* **Exercise directions**: Scan the data below and copy each line where "staged" occurs.

BEGIN Records to use

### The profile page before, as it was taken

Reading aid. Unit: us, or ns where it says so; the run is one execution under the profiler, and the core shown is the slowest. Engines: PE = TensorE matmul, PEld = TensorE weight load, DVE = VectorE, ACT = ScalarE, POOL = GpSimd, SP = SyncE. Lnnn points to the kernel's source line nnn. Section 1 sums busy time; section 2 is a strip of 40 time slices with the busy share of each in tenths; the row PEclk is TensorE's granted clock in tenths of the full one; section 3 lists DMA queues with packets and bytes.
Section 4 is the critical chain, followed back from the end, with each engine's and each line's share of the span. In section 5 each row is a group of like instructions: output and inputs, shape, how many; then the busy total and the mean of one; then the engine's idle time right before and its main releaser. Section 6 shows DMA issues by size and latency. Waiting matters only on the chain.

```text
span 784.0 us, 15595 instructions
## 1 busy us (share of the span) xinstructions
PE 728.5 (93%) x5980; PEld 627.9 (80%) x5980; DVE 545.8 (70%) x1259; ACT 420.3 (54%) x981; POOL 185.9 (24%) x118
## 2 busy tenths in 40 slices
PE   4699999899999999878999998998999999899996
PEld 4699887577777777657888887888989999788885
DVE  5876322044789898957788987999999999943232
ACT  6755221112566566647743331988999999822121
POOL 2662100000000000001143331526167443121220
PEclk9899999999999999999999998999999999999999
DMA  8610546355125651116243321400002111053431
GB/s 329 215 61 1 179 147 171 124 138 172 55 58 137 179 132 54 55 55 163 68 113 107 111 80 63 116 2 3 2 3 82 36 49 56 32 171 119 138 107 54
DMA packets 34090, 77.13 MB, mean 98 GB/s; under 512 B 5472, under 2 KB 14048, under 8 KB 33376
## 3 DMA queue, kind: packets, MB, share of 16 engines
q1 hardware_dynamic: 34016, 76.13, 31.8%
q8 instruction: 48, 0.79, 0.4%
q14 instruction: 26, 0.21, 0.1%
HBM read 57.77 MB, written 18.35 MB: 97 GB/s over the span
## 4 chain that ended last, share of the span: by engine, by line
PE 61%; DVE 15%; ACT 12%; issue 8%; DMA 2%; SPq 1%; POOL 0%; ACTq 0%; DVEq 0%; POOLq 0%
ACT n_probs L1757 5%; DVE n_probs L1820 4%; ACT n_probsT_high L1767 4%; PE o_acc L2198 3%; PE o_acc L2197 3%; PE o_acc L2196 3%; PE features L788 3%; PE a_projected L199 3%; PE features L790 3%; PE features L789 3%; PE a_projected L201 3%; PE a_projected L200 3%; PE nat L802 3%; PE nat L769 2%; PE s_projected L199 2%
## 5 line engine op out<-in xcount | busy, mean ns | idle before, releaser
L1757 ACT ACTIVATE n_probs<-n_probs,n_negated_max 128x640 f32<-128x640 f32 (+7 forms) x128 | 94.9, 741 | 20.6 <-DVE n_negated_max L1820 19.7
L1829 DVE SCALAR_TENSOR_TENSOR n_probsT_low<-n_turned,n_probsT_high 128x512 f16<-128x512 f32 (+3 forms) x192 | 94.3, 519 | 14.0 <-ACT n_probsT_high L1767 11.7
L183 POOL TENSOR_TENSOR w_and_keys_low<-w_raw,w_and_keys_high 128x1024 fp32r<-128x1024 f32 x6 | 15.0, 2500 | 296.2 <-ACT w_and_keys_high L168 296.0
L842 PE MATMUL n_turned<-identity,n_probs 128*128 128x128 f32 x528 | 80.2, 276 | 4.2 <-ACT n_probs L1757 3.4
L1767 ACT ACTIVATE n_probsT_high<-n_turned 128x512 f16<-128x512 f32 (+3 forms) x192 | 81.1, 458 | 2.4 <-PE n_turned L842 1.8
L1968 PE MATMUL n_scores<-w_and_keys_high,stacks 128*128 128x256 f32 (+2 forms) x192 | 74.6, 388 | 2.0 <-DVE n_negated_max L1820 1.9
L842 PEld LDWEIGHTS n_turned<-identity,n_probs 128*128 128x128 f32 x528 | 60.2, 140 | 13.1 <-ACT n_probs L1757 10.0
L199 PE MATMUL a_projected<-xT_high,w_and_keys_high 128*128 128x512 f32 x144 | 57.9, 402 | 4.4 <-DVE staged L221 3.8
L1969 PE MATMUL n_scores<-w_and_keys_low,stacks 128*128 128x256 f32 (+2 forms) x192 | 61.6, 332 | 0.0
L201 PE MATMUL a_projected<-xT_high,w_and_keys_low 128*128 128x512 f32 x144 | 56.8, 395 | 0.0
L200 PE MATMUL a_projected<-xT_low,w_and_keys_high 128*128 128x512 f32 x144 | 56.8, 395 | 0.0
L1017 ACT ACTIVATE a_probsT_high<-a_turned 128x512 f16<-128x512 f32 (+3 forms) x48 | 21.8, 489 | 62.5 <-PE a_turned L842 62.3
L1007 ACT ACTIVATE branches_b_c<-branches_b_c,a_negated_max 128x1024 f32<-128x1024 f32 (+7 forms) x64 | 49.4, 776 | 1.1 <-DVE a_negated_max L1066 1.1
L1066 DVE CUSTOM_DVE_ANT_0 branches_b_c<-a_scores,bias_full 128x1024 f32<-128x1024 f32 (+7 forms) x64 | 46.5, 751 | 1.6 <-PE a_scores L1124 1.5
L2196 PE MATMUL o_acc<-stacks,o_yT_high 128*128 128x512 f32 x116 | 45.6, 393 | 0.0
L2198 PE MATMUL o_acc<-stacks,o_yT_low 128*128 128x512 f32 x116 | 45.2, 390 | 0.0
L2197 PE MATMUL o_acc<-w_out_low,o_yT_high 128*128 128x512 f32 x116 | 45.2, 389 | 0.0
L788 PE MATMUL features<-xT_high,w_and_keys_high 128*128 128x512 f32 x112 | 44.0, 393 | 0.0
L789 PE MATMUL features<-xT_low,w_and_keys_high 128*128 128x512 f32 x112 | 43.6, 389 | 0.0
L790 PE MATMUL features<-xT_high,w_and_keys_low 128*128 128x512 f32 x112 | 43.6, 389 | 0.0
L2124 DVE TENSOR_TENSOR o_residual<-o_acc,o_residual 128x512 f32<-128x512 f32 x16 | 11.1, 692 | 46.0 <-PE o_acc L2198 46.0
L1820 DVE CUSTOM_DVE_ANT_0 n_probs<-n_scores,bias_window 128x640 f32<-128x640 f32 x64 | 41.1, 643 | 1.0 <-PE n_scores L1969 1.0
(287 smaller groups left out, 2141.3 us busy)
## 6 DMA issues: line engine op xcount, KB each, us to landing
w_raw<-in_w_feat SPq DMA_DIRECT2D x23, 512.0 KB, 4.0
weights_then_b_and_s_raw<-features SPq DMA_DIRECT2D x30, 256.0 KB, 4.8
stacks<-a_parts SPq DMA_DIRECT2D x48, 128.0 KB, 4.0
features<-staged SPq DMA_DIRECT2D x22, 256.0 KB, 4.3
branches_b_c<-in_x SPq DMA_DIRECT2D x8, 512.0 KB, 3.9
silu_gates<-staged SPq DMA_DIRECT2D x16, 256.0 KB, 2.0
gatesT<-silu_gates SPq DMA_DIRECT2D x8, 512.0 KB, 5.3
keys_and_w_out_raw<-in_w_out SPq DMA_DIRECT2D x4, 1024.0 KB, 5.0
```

END Records to use

* **Answer section**:
L199 PE MATMUL a_projected<-xT_high,w_and_keys_high 128*128 128x512 f32 x144 | 57.9, 402 | 4.4 <-DVE staged L221 3.8
features<-staged SPq DMA_DIRECT2D x22, 256.0 KB, 4.3
silu_gates<-staged SPq DMA_DIRECT2D x16, 256.0 KB, 2.0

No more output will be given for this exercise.